• [THE TASK] Reproduce only the top of the records, down to and including the line containing "diff_score_bank(u, j)[:, n - P:n]".

Dataset records

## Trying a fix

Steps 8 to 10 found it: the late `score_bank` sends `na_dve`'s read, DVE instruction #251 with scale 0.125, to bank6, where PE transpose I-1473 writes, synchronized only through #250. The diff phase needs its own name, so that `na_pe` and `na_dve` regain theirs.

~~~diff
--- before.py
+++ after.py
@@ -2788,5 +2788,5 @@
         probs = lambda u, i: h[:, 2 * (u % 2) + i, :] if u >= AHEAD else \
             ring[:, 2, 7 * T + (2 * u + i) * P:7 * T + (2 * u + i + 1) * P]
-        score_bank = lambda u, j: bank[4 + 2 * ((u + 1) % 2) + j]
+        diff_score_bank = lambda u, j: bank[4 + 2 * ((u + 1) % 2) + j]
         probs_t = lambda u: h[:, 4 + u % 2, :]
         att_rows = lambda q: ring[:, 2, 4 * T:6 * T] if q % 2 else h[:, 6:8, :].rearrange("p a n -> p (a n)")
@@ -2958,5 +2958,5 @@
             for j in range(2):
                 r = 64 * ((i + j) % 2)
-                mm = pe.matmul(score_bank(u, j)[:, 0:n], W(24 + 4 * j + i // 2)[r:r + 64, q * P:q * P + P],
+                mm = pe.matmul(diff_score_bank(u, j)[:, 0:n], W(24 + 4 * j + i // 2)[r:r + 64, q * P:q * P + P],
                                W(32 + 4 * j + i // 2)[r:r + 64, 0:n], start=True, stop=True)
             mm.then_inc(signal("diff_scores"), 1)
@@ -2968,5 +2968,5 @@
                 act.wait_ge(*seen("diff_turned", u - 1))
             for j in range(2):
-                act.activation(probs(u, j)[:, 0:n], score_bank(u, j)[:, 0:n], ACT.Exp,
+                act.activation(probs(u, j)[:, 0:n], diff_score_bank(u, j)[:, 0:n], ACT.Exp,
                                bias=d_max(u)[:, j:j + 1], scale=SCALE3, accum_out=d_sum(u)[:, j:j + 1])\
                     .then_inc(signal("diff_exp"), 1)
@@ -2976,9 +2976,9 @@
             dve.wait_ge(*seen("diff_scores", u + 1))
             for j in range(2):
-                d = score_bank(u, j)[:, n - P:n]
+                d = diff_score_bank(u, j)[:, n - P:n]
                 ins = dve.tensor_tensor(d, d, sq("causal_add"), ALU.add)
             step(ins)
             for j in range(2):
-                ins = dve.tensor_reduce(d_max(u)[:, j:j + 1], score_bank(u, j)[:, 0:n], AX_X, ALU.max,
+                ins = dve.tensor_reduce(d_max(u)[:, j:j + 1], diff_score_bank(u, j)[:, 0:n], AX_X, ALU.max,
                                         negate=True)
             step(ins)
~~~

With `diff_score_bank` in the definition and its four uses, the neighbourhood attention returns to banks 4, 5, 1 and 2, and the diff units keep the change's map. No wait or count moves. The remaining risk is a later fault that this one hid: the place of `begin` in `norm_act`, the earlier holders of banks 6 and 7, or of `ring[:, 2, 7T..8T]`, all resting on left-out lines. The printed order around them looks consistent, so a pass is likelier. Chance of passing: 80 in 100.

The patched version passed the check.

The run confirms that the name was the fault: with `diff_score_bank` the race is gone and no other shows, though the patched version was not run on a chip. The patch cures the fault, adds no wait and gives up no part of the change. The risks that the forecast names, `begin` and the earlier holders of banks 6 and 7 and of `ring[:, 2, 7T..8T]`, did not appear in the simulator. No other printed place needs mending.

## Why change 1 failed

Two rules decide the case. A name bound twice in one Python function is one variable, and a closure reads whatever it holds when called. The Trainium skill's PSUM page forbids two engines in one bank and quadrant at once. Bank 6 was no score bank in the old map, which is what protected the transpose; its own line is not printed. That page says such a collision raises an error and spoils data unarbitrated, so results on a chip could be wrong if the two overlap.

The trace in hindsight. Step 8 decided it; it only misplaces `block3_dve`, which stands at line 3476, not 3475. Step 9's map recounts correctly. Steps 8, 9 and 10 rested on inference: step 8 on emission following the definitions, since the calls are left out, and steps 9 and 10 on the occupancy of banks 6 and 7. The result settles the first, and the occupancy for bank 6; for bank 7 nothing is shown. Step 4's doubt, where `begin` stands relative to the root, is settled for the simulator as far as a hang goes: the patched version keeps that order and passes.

• [ANSWER SPACE]
## Trying a fix

Steps 8 to 10 found it: the late `score_bank` sends `na_dve`'s read, DVE instruction #251 with scale 0.125, to bank6, where PE transpose I-1473 writes, synchronized only through #250. The diff phase needs its own name, so that `na_pe` and `na_dve` regain theirs.

~~~diff
--- before.py
+++ after.py
@@ -2788,5 +2788,5 @@
         probs = lambda u, i: h[:, 2 * (u % 2) + i, :] if u >= AHEAD else \
             ring[:, 2, 7 * T + (2 * u + i) * P:7 * T + (2 * u + i + 1) * P]
-        score_bank = lambda u, j: bank[4 + 2 * ((u + 1) % 2) + j]
+        diff_score_bank = lambda u, j: bank[4 + 2 * ((u + 1) % 2) + j]
         probs_t = lambda u: h[:, 4 + u % 2, :]
         att_rows = lambda q: ring[:, 2, 4 * T:6 * T] if q % 2 else h[:, 6:8, :].rearrange("p a n -> p (a n)")
@@ -2958,5 +2958,5 @@
             for j in range(2):
                 r = 64 * ((i + j) % 2)
-                mm = pe.matmul(score_bank(u, j)[:, 0:n], W(24 + 4 * j + i // 2)[r:r + 64, q * P:q * P + P],
+                mm = pe.matmul(diff_score_bank(u, j)[:, 0:n], W(24 + 4 * j + i // 2)[r:r + 64, q * P:q * P + P],
                                W(32 + 4 * j + i // 2)[r:r + 64, 0:n], start=True, stop=True)
             mm.then_inc(signal("diff_scores"), 1)
@@ -2968,5 +2968,5 @@
                 act.wait_ge(*seen("diff_turned", u - 1))
             for j in range(2):
-                act.activation(probs(u, j)[:, 0:n], score_bank(u, j)[:, 0:n], ACT.Exp,
+                act.activation(probs(u, j)[:, 0:n], diff_score_bank(u, j)[:, 0:n], ACT.Exp,
                                bias=d_max(u)[:, j:j + 1], scale=SCALE3, accum_out=d_sum(u)[:, j:j + 1])\
                     .then_inc(signal("diff_exp"), 1)
@@ -2976,9 +2976,9 @@
             dve.wait_ge(*seen("diff_scores", u + 1))
             for j in range(2):
-                d = score_bank(u, j)[:, n - P:n]
+                d = diff_score_bank(u, j)[:, n - P:n]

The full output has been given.